_Problem requirements:_ From the records below, copy each line that has the word "rearrange" in it.

(Data extracted from a collection)
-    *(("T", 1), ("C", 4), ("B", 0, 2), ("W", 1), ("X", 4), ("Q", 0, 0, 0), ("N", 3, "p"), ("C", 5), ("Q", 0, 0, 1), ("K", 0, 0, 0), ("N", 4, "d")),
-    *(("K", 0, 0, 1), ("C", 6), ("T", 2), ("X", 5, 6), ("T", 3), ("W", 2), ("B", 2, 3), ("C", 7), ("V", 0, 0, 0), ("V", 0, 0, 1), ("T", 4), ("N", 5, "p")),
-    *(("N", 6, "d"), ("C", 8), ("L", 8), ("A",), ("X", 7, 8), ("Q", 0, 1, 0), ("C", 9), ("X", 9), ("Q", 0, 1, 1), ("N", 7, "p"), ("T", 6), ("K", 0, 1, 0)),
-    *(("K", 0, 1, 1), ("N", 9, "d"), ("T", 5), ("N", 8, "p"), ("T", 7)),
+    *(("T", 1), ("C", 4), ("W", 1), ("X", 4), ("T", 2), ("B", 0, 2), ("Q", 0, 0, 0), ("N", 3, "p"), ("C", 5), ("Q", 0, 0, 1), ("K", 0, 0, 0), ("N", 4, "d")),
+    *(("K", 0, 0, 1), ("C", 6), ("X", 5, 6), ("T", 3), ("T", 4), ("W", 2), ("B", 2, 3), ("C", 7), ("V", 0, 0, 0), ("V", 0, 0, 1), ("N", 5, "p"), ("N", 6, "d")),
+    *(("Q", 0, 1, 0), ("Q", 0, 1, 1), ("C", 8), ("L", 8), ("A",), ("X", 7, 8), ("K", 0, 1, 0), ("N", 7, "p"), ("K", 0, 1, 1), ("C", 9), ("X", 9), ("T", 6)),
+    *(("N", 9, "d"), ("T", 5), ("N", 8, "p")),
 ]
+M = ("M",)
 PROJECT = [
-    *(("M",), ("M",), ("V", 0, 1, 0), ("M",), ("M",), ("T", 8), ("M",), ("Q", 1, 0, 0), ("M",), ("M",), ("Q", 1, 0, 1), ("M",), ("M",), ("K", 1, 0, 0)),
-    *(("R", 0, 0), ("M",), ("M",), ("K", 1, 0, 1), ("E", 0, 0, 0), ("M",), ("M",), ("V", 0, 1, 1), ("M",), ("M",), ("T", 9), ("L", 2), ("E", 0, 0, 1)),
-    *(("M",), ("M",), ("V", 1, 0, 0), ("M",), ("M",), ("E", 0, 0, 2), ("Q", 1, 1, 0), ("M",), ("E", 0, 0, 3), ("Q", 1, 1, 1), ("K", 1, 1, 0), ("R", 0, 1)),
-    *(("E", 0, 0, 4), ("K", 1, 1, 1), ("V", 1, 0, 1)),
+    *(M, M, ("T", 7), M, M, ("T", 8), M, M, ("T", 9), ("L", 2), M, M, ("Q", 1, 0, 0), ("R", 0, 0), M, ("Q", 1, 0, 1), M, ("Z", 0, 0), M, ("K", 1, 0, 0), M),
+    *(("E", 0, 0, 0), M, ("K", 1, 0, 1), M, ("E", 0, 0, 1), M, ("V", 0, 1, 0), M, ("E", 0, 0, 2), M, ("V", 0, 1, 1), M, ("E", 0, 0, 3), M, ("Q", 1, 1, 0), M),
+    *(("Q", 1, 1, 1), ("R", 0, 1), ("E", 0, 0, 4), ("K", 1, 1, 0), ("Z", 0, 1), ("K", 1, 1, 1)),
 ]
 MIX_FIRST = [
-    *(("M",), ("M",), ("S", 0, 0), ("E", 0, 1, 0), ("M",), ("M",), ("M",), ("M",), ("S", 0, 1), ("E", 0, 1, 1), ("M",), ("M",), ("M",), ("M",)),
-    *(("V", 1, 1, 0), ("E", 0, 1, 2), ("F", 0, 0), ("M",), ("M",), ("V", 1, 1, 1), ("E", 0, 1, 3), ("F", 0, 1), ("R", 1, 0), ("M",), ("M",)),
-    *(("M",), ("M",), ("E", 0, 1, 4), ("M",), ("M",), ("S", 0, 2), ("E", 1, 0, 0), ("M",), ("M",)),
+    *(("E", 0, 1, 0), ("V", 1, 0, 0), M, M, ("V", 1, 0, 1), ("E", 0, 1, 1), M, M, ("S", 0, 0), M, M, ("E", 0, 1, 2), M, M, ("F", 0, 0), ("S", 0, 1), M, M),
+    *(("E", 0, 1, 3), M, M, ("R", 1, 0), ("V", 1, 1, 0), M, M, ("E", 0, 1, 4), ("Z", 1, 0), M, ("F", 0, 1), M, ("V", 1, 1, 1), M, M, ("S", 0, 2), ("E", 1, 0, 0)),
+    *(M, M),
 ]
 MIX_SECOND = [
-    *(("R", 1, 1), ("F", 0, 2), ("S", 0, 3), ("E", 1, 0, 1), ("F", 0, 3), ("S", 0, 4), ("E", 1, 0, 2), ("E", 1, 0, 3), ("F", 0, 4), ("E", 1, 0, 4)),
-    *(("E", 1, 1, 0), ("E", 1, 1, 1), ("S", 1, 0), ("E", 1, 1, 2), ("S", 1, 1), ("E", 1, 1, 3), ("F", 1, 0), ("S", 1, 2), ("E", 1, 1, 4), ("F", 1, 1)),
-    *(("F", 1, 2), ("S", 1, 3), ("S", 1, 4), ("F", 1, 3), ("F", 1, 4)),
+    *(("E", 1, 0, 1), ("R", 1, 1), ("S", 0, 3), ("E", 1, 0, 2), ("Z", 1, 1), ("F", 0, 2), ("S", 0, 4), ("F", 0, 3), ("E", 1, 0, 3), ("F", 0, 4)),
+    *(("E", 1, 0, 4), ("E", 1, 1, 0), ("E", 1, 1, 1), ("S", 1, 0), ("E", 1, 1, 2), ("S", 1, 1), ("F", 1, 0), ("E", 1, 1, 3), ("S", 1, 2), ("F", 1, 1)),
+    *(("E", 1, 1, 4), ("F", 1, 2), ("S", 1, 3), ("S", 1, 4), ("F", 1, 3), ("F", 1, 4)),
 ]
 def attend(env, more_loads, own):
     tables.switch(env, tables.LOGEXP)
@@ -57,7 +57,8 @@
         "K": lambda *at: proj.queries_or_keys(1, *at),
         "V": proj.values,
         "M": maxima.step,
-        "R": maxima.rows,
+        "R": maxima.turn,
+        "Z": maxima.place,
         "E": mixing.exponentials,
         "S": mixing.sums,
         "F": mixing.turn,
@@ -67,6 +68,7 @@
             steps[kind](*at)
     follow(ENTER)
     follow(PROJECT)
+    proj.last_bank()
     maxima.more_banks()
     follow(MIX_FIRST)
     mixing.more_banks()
==
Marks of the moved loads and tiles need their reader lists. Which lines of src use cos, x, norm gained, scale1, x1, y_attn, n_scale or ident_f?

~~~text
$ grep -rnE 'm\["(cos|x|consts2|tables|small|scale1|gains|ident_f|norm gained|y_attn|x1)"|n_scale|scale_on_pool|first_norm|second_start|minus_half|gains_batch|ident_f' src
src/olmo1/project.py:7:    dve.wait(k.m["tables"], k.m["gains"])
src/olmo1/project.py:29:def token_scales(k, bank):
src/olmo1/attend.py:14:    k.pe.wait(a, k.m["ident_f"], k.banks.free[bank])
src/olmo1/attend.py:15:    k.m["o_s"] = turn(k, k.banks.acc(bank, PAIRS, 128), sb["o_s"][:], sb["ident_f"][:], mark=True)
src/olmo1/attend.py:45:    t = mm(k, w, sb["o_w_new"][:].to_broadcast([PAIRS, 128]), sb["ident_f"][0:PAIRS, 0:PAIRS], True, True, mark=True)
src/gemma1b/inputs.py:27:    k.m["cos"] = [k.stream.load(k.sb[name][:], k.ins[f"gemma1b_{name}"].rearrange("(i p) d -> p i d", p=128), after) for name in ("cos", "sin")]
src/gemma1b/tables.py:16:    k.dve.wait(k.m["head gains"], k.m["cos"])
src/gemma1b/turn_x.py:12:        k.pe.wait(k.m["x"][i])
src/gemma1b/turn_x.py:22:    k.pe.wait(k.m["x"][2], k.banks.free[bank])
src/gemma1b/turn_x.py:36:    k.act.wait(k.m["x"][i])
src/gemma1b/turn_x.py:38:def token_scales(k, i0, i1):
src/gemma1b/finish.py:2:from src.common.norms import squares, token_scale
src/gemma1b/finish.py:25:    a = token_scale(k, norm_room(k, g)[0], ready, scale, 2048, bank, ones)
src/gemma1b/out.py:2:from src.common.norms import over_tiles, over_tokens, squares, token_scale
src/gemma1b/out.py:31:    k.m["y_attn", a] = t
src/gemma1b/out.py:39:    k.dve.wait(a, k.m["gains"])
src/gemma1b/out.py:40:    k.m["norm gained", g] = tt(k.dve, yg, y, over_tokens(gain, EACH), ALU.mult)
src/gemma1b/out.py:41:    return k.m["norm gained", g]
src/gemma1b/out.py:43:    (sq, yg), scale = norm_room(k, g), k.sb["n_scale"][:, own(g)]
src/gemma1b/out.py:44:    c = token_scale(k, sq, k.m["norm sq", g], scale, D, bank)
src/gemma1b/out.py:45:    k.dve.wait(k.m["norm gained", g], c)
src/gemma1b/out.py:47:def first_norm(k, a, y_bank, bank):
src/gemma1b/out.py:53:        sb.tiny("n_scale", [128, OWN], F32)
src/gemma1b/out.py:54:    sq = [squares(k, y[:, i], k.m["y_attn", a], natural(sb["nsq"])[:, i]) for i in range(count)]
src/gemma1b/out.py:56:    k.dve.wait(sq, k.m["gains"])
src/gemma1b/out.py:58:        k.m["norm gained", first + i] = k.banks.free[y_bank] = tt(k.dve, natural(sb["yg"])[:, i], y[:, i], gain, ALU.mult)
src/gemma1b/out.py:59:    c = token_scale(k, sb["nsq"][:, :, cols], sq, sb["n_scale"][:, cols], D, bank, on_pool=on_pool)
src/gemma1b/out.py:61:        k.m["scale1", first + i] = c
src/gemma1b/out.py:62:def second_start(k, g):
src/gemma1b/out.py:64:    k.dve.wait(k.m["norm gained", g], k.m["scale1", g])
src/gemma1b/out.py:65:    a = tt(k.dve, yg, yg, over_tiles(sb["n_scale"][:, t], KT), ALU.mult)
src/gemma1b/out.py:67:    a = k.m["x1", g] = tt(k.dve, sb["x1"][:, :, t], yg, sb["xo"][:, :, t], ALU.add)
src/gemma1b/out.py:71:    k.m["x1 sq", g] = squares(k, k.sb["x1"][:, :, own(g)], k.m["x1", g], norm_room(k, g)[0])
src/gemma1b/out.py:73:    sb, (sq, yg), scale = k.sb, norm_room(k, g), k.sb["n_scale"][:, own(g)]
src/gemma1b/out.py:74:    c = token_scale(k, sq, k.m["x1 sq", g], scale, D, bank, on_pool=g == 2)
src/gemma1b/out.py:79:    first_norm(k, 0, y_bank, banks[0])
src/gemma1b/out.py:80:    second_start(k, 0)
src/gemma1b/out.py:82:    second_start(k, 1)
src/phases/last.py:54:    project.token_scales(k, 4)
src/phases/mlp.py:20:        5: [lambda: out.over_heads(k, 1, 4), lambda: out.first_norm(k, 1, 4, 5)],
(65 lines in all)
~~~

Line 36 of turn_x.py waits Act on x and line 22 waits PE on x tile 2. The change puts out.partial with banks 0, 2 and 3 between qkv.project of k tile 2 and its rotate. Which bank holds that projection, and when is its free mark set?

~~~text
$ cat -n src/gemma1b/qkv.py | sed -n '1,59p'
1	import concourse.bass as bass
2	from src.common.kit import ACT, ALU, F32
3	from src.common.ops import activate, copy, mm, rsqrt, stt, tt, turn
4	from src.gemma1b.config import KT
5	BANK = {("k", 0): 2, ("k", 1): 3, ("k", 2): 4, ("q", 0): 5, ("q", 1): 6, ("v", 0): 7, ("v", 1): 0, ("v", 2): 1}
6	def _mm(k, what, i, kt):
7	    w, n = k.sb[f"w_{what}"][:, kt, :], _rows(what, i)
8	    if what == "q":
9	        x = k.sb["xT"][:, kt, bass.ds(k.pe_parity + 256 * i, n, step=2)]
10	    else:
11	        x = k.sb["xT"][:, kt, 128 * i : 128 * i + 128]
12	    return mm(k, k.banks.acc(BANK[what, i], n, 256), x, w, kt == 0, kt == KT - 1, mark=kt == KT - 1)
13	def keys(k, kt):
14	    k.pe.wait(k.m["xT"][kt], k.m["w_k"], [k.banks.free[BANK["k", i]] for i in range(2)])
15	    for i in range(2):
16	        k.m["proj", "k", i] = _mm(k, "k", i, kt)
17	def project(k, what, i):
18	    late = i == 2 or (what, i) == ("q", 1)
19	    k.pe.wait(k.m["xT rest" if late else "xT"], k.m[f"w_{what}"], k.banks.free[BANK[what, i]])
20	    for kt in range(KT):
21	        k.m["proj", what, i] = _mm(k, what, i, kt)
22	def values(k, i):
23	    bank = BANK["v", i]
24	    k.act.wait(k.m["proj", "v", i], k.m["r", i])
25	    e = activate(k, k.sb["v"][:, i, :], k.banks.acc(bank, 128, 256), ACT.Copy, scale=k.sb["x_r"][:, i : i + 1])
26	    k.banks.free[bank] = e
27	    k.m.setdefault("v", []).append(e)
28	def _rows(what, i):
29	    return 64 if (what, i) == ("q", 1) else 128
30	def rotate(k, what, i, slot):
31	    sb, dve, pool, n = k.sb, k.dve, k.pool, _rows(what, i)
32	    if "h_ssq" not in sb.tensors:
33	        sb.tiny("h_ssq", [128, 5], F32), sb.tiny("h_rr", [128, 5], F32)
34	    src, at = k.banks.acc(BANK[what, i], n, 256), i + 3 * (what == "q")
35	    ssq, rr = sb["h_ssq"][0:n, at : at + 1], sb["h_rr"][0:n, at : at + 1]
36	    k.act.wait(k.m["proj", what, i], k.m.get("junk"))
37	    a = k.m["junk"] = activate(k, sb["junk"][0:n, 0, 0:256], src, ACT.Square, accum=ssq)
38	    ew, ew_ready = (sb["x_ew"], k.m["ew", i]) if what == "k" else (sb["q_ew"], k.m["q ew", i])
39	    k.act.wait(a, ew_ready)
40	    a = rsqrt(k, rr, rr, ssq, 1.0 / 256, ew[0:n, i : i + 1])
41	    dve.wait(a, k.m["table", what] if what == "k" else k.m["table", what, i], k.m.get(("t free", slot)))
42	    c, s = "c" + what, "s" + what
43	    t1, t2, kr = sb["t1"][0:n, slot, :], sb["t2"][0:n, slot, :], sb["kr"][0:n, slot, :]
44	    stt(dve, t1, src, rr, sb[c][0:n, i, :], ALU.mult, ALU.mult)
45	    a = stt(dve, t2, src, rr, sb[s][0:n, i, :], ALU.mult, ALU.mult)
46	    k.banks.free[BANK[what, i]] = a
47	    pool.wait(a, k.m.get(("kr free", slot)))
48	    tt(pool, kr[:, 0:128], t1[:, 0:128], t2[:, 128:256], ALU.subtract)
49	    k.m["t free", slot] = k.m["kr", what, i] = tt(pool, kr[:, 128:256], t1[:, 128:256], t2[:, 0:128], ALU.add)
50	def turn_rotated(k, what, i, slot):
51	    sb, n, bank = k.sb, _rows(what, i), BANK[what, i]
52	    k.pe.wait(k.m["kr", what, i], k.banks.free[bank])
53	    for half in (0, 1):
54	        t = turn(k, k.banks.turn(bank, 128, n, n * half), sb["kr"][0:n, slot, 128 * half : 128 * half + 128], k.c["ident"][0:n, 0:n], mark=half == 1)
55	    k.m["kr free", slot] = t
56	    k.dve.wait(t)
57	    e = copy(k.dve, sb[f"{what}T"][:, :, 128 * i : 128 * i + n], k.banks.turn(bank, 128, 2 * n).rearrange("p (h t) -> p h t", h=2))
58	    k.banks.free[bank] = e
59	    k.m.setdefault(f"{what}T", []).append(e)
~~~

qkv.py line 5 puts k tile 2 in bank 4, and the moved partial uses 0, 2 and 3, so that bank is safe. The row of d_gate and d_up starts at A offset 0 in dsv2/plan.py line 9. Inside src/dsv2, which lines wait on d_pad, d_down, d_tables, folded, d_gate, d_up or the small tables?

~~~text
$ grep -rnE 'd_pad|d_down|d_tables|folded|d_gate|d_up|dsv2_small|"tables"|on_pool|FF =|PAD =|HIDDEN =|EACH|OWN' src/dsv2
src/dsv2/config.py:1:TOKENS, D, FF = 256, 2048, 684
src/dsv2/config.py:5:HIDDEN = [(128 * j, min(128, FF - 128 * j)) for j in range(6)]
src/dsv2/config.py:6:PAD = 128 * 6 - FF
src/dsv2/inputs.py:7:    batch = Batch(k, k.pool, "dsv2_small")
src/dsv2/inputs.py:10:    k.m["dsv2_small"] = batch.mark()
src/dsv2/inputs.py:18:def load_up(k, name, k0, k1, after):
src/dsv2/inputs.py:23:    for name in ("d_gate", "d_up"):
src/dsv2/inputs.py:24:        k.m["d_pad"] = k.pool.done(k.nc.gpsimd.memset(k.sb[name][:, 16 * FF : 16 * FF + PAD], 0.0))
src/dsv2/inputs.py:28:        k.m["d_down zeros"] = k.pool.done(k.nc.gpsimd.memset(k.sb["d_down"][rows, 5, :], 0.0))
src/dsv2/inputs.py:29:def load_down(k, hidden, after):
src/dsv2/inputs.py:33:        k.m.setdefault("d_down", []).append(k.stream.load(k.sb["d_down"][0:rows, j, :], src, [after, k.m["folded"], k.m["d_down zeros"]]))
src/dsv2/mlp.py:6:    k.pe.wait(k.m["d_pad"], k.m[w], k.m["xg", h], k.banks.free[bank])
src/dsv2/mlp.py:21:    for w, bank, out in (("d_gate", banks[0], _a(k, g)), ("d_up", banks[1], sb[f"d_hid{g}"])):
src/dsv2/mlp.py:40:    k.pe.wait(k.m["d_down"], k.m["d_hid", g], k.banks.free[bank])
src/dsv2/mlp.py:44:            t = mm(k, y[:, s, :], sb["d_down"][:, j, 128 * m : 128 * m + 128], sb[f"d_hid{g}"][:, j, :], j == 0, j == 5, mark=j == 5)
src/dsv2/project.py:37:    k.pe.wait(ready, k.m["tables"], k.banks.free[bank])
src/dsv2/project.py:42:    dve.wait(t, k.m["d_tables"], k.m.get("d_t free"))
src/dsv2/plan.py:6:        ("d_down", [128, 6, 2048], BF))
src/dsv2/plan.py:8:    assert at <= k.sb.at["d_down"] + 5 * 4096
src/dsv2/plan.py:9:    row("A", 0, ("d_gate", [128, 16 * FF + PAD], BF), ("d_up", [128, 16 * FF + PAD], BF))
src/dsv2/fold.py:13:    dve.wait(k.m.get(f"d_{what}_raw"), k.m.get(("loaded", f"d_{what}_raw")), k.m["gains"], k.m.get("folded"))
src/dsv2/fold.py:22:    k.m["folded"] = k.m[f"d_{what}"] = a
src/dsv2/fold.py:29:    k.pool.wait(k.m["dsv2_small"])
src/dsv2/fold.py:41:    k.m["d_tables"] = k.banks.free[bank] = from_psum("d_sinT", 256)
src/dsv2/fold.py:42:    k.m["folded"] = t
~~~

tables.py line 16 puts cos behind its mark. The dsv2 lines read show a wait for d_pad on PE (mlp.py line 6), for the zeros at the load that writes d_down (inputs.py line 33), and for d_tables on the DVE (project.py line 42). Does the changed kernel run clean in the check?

_Output for this exercise:_
src/gemma1b/inputs.py:27:    k.m["cos"] = [k.stream.load(k.sb[name][:], k.ins[f"gemma1b_{name}"].rearrange("(i p) d -> p i d", p=128), after) for name in ("cos", "sin")]
57	    e = copy(k.dve, sb[f"{what}T"][:, :, 128 * i : 128 * i + n], k.banks.turn(bank, 128, 2 * n).rearrange("p (h t) -> p h t", h=2))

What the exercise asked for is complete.